(Recorded data)
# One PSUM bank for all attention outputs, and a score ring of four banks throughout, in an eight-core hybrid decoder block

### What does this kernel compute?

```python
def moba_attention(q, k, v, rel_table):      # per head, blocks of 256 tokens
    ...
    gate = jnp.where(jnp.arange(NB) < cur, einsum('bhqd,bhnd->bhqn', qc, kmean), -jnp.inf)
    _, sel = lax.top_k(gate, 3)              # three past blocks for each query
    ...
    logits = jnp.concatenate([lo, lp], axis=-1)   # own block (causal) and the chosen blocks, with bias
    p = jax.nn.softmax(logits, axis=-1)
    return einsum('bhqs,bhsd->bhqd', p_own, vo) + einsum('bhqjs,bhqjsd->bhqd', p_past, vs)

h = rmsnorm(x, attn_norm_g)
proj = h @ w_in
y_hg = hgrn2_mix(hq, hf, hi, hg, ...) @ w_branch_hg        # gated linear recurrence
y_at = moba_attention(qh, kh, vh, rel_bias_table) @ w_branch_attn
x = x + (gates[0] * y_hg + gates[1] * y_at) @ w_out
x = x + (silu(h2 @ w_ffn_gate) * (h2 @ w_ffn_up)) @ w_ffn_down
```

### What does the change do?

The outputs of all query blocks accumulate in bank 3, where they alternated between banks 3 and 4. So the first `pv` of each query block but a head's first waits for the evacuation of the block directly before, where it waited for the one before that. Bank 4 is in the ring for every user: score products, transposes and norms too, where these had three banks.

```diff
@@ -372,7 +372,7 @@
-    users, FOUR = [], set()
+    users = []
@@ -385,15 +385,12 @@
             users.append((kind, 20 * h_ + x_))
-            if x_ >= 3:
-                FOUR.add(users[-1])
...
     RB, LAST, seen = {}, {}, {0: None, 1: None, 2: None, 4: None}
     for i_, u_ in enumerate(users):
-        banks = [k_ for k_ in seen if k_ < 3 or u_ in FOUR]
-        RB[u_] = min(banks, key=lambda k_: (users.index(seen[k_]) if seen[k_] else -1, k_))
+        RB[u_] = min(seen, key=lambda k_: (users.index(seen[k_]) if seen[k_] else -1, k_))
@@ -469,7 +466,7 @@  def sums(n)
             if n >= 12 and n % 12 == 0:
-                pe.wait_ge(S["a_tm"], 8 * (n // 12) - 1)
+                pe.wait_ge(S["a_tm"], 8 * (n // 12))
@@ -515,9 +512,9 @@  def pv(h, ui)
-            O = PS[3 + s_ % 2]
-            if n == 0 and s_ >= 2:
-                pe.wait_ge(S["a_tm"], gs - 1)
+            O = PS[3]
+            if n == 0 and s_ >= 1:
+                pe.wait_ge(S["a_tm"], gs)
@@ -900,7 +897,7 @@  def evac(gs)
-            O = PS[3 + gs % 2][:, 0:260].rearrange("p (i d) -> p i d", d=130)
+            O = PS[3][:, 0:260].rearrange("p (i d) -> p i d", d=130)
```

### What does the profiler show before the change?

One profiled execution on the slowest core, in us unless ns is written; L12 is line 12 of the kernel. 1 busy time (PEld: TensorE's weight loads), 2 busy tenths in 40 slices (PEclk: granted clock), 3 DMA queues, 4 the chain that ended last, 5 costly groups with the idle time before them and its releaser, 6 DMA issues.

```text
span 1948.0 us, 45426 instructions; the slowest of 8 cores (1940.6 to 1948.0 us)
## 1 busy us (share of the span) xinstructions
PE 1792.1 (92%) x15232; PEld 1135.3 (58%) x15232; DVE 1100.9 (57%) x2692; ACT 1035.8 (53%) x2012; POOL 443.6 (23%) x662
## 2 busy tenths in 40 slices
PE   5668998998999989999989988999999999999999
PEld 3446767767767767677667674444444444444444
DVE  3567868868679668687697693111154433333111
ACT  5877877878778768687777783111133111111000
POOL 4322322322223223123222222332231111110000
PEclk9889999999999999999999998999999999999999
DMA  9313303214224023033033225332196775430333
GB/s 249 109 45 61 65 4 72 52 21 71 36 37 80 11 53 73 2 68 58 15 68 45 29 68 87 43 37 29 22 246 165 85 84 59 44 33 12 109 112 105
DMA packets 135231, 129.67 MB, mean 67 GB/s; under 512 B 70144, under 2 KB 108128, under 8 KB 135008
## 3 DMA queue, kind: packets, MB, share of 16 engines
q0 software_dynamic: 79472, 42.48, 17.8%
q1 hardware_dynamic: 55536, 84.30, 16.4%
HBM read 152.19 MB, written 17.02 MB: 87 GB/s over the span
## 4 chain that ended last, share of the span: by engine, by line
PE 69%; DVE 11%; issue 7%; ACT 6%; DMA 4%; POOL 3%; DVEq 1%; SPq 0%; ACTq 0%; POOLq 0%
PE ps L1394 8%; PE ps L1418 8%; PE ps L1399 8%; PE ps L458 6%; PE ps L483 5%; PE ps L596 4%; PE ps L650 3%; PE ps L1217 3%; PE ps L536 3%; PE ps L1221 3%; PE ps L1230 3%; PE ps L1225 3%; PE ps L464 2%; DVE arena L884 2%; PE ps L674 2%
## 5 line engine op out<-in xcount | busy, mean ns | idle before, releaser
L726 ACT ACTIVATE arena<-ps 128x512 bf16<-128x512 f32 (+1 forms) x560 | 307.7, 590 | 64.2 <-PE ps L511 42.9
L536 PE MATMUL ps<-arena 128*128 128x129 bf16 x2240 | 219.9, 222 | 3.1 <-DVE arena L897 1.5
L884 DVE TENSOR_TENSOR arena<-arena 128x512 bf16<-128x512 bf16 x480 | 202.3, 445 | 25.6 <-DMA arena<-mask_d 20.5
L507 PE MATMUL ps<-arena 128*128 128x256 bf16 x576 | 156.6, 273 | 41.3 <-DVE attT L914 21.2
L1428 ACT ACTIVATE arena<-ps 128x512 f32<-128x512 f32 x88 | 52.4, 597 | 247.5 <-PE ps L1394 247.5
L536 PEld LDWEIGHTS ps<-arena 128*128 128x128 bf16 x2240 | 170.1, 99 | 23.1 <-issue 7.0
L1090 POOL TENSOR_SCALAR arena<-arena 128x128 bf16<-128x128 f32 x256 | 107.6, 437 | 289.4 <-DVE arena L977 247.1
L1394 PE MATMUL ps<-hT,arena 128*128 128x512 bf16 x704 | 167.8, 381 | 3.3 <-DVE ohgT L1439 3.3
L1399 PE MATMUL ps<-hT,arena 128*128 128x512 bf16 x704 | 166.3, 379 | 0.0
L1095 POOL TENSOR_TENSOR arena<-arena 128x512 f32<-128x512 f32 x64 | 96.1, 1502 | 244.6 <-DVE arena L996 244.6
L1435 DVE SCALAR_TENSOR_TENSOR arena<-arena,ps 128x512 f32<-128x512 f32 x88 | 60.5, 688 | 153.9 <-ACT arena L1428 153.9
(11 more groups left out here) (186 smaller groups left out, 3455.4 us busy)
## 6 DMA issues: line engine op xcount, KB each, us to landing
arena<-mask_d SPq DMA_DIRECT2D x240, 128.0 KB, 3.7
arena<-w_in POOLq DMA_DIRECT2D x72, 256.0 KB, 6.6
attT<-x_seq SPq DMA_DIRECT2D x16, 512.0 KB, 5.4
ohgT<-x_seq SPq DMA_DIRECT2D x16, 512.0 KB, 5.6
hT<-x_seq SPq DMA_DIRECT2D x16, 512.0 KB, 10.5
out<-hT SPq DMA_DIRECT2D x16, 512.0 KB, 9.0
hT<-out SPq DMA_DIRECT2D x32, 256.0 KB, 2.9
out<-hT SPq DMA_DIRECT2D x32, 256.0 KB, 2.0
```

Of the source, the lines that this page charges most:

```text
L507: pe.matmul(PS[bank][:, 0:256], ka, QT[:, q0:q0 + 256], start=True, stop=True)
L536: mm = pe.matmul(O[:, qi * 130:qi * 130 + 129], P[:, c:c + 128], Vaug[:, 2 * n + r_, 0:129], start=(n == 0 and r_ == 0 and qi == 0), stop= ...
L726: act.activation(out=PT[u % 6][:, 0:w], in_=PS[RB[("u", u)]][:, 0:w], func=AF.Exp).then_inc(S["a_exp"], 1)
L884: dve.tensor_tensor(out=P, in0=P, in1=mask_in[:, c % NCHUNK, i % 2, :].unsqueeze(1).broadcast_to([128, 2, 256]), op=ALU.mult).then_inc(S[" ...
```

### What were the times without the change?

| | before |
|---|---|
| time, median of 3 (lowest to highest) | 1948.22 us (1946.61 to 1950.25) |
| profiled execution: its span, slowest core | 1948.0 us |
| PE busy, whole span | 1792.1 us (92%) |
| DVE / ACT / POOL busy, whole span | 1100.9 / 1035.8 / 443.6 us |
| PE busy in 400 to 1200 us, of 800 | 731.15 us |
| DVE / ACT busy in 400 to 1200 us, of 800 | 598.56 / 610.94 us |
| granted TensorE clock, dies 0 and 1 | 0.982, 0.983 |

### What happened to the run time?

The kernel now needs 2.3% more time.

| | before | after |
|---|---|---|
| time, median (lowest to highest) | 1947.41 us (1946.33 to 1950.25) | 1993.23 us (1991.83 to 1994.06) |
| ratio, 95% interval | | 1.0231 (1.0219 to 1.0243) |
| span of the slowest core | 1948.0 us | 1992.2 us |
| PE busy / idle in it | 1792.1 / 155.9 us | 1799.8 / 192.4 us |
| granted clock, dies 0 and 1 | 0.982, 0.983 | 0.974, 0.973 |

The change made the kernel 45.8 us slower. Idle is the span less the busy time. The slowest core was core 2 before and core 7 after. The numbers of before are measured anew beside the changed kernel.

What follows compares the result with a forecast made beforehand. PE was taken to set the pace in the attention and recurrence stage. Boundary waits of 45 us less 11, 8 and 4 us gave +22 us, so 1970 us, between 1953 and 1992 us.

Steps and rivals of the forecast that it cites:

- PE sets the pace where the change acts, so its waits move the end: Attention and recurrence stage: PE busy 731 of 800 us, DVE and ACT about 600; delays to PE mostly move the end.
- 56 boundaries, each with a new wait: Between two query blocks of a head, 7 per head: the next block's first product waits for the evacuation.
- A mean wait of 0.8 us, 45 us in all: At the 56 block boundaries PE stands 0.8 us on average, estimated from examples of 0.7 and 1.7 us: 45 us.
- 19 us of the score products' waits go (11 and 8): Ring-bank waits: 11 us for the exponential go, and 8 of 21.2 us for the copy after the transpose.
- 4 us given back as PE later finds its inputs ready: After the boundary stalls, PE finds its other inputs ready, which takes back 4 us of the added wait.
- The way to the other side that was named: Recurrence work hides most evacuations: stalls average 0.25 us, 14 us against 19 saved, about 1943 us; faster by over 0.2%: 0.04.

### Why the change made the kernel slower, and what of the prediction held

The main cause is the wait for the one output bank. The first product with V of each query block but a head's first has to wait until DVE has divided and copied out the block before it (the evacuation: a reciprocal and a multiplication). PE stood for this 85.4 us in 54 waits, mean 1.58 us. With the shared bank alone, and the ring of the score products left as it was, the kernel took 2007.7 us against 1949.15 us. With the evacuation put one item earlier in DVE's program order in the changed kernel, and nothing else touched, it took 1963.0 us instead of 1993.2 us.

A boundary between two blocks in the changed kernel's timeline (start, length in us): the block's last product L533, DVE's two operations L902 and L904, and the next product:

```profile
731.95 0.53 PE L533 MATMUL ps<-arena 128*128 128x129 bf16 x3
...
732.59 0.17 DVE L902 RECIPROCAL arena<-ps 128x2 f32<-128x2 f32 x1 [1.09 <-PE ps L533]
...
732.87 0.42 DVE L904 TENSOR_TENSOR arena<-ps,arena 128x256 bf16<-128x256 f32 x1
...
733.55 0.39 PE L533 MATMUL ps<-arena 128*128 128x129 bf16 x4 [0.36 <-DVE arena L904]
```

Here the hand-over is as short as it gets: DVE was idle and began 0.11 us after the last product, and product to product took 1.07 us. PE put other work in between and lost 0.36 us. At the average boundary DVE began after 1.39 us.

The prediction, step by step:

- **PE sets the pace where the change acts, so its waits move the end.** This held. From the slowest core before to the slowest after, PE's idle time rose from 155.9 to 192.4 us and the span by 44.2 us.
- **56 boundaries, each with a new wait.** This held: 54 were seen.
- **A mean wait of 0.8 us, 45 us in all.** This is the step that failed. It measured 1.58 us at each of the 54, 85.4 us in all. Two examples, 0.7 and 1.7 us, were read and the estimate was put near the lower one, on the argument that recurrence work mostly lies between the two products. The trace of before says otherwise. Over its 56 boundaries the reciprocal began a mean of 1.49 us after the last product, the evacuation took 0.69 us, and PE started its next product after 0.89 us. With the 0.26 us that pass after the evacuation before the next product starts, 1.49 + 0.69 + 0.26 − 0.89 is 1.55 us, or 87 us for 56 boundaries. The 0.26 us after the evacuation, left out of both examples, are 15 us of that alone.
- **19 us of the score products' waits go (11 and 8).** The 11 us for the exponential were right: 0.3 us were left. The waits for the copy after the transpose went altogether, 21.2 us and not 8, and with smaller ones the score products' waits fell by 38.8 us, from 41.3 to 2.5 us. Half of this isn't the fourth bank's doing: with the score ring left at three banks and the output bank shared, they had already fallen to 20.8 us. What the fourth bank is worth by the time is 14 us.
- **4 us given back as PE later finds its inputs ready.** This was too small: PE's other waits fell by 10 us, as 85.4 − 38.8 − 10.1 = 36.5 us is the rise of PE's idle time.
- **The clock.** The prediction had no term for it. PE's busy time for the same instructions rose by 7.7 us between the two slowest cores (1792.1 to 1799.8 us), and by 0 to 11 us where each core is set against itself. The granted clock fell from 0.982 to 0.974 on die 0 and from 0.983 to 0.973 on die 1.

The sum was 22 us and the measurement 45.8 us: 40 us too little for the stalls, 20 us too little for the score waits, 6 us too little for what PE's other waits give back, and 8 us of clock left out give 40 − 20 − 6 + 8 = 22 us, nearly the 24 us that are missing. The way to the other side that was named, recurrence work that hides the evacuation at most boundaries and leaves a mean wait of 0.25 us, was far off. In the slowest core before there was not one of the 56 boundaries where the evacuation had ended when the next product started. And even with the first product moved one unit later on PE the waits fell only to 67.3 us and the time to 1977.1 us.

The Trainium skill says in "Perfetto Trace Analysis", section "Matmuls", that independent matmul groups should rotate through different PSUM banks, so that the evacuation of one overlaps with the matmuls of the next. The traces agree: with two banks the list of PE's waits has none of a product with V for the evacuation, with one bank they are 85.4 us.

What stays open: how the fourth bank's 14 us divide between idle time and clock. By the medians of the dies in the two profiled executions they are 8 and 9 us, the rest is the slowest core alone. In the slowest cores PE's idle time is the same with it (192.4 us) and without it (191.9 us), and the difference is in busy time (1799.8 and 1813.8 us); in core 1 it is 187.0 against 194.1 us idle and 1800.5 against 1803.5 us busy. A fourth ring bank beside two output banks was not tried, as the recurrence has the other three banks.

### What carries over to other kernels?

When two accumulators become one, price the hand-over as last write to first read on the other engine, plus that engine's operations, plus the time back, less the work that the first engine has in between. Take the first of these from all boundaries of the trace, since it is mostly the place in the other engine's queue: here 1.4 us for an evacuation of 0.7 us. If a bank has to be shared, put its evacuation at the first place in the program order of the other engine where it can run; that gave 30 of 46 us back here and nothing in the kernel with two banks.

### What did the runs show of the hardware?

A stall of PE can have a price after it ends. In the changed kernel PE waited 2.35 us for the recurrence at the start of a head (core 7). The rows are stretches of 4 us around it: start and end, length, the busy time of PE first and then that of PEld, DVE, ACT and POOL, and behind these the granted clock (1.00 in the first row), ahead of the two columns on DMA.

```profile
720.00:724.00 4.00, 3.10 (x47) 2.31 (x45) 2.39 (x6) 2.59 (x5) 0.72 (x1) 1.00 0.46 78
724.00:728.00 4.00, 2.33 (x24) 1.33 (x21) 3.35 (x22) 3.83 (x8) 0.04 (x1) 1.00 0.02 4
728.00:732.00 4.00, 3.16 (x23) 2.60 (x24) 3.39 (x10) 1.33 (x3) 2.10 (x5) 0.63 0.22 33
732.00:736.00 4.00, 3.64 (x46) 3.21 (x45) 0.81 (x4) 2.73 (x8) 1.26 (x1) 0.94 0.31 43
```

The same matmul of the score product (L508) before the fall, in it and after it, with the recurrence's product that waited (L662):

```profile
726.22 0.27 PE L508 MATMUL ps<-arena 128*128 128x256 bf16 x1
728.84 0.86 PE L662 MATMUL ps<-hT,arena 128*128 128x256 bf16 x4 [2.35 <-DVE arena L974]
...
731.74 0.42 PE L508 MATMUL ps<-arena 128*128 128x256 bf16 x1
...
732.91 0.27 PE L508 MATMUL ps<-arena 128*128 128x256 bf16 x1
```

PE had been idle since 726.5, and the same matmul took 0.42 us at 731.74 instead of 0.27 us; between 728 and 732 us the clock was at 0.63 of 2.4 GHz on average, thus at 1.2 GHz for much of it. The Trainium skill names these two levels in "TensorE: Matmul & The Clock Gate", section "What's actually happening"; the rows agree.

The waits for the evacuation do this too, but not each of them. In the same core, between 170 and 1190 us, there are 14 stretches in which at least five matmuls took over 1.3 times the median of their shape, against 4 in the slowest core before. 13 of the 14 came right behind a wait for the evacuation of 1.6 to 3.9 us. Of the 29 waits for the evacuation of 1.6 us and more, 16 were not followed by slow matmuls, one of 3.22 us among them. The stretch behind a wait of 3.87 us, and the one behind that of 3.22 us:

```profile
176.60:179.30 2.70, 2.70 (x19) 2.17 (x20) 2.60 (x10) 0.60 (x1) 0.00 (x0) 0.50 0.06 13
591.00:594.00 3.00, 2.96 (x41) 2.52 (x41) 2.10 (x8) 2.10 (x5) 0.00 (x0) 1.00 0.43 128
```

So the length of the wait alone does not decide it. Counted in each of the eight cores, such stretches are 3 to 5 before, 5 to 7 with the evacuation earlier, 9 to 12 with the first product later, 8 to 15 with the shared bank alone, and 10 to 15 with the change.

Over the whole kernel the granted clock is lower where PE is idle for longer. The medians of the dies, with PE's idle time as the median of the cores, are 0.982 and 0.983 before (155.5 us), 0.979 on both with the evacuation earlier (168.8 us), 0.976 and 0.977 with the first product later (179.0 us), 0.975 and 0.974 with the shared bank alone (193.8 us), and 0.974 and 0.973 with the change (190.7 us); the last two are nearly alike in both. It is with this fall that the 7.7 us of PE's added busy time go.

**WHAT NEEDS TO BE DONE:** The word to find is "fell". Copy every line of the records that holds it.

**ANSWER TO THIS TASK:**
- **19 us of the score products' waits go (11 and 8).** The 11 us for the exponential were right: 0.3 us were left. The waits for the copy after the transpose went altogether, 21.2 us and not 8, and with smaller ones the score products' waits fell by 38.8 us, from 41.3 to 2.5 us. Half of this isn't the fourth bank's doing: with the score ring left at three banks and the output bank shared, they had already fallen to 20.8 us. What the fourth bank is worth by the time is 14 us.
- **4 us given back as PE later finds its inputs ready.** This was too small: PE's other waits fell by 10 us, as 85.4 − 38.8 − 10.1 = 36.5 us is the rise of PE's idle time.
- **The clock.** The prediction had no term for it. PE's busy time for the same instructions rose by 7.7 us between the two slowest cores (1792.1 to 1799.8 us), and by 0 to 11 us where each core is set against itself. The granted clock fell from 0.982 to 0.974 on die 0 and from 0.983 to 0.973 on die 1.
The sum was 22 us and the measurement 45.8 us: 40 us too little for the stalls, 20 us too little for the score waits, 6 us too little for what PE's other waits give back, and 8 us of clock left out give 40 − 20 − 6 + 8 = 22 us, nearly the 24 us that are missing. The way to the other side that was named, recurrence work that hides the evacuation at most boundaries and leaves a mean wait of 0.25 us, was far off. In the slowest core before there was not one of the 56 boundaries where the evacuation had ended when the next product started. And even with the first product moved one unit later on PE the waits fell only to 67.3 us and the time to 1977.1 us.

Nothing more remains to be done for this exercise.